(Input data begins)

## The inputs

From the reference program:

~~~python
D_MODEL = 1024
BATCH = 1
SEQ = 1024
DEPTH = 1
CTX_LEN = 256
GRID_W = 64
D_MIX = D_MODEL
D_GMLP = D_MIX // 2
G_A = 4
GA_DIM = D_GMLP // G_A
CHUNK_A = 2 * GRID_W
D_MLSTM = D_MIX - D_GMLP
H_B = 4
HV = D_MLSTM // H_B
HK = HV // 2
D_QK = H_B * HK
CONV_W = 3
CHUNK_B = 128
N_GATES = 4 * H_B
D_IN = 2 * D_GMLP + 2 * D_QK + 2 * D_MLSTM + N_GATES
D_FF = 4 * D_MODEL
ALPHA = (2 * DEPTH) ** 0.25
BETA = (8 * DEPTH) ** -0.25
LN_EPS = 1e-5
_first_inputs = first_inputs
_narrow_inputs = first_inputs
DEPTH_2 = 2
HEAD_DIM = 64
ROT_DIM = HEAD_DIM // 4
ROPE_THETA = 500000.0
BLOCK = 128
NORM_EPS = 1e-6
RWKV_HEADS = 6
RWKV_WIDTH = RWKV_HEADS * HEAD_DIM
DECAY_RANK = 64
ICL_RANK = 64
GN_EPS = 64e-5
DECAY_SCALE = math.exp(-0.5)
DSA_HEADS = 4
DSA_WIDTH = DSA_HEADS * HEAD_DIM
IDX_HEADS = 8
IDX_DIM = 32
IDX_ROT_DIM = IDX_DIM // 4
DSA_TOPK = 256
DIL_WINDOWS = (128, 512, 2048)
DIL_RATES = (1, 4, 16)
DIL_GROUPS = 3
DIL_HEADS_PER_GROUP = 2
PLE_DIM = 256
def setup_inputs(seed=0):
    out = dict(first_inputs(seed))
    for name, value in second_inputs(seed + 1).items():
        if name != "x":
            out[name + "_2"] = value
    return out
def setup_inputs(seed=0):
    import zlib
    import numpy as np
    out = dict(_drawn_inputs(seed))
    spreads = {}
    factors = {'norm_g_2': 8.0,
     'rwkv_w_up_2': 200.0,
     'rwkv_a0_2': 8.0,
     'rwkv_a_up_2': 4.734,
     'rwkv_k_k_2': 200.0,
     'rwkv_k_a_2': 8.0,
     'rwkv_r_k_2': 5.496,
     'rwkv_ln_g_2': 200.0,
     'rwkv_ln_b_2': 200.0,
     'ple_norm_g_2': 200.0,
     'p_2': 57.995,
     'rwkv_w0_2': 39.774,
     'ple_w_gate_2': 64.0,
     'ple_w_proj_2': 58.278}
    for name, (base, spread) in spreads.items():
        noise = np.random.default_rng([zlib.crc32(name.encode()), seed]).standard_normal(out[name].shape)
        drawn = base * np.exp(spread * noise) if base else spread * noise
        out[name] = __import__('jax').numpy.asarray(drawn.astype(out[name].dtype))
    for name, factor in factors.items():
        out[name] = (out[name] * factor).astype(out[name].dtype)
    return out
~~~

(Input data ends)

- _Exercise_:
Would you please return all of the data exactly?

- _Output for this exercise_:
## The inputs

From the reference program:

~~~python
D_MODEL = 1024
BATCH = 1
SEQ = 1024
DEPTH = 1
CTX_LEN = 256
GRID_W = 64
D_MIX = D_MODEL
D_GMLP = D_MIX // 2
G_A = 4
GA_DIM = D_GMLP // G_A
CHUNK_A = 2 * GRID_W
D_MLSTM = D_MIX - D_GMLP
H_B = 4
HV = D_MLSTM // H_B
HK = HV // 2
D_QK = H_B * HK
CONV_W = 3
CHUNK_B = 128
N_GATES = 4 * H_B
D_IN = 2 * D_GMLP + 2 * D_QK + 2 * D_MLSTM + N_GATES
D_FF = 4 * D_MODEL
ALPHA = (2 * DEPTH) ** 0.25
BETA = (8 * DEPTH) ** -0.25
LN_EPS = 1e-5
_first_inputs = first_inputs
_narrow_inputs = first_inputs
DEPTH_2 = 2
HEAD_DIM = 64
ROT_DIM = HEAD_DIM // 4
ROPE_THETA = 500000.0
BLOCK = 128
NORM_EPS = 1e-6
RWKV_HEADS = 6
RWKV_WIDTH = RWKV_HEADS * HEAD_DIM
DECAY_RANK = 64
ICL_RANK = 64
GN_EPS = 64e-5
DECAY_SCALE = math.exp(-0.5)
DSA_HEADS = 4
DSA_WIDTH = DSA_HEADS * HEAD_DIM
IDX_HEADS = 8
IDX_DIM = 32
IDX_ROT_DIM = IDX_DIM // 4
DSA_TOPK = 256
DIL_WINDOWS = (128, 512, 2048)
DIL_RATES = (1, 4, 16)
DIL_GROUPS = 3
DIL_HEADS_PER_GROUP = 2
PLE_DIM = 256
def setup_inputs(seed=0):
    out = dict(first_inputs(seed))
    for name, value in second_inputs(seed + 1).items():
        if name != "x":
            out[name + "_2"] = value
    return out
def setup_inputs(seed=0):
    import zlib
    import numpy as np
    out = dict(_drawn_inputs(seed))
    spreads = {}
    factors = {'norm_g_2': 8.0,
     'rwkv_w_up_2': 200.0,
     'rwkv_a0_2': 8.0,
     'rwkv_a_up_2': 4.734,
     'rwkv_k_k_2': 200.0,
     'rwkv_k_a_2': 8.0,
     'rwkv_r_k_2': 5.496,
     'rwkv_ln_g_2': 200.0,
     'rwkv_ln_b_2': 200.0,
     'ple_norm_g_2': 200.0,
     'p_2': 57.995,
     'rwkv_w0_2': 39.774,
     'ple_w_gate_2': 64.0,
     'ple_w_proj_2': 58.278}
    for name, (base, spread) in spreads.items():
        noise = np.random.default_rng([zlib.crc32(name.encode()), seed]).standard_normal(out[name].shape)
        drawn = base * np.exp(spread * noise) if base else spread * noise
        out[name] = __import__('jax').numpy.asarray(drawn.astype(out[name].dtype))
    for name, factor in factors.items():
        out[name] = (out[name] * factor).astype(out[name].dtype)
    return out
~~~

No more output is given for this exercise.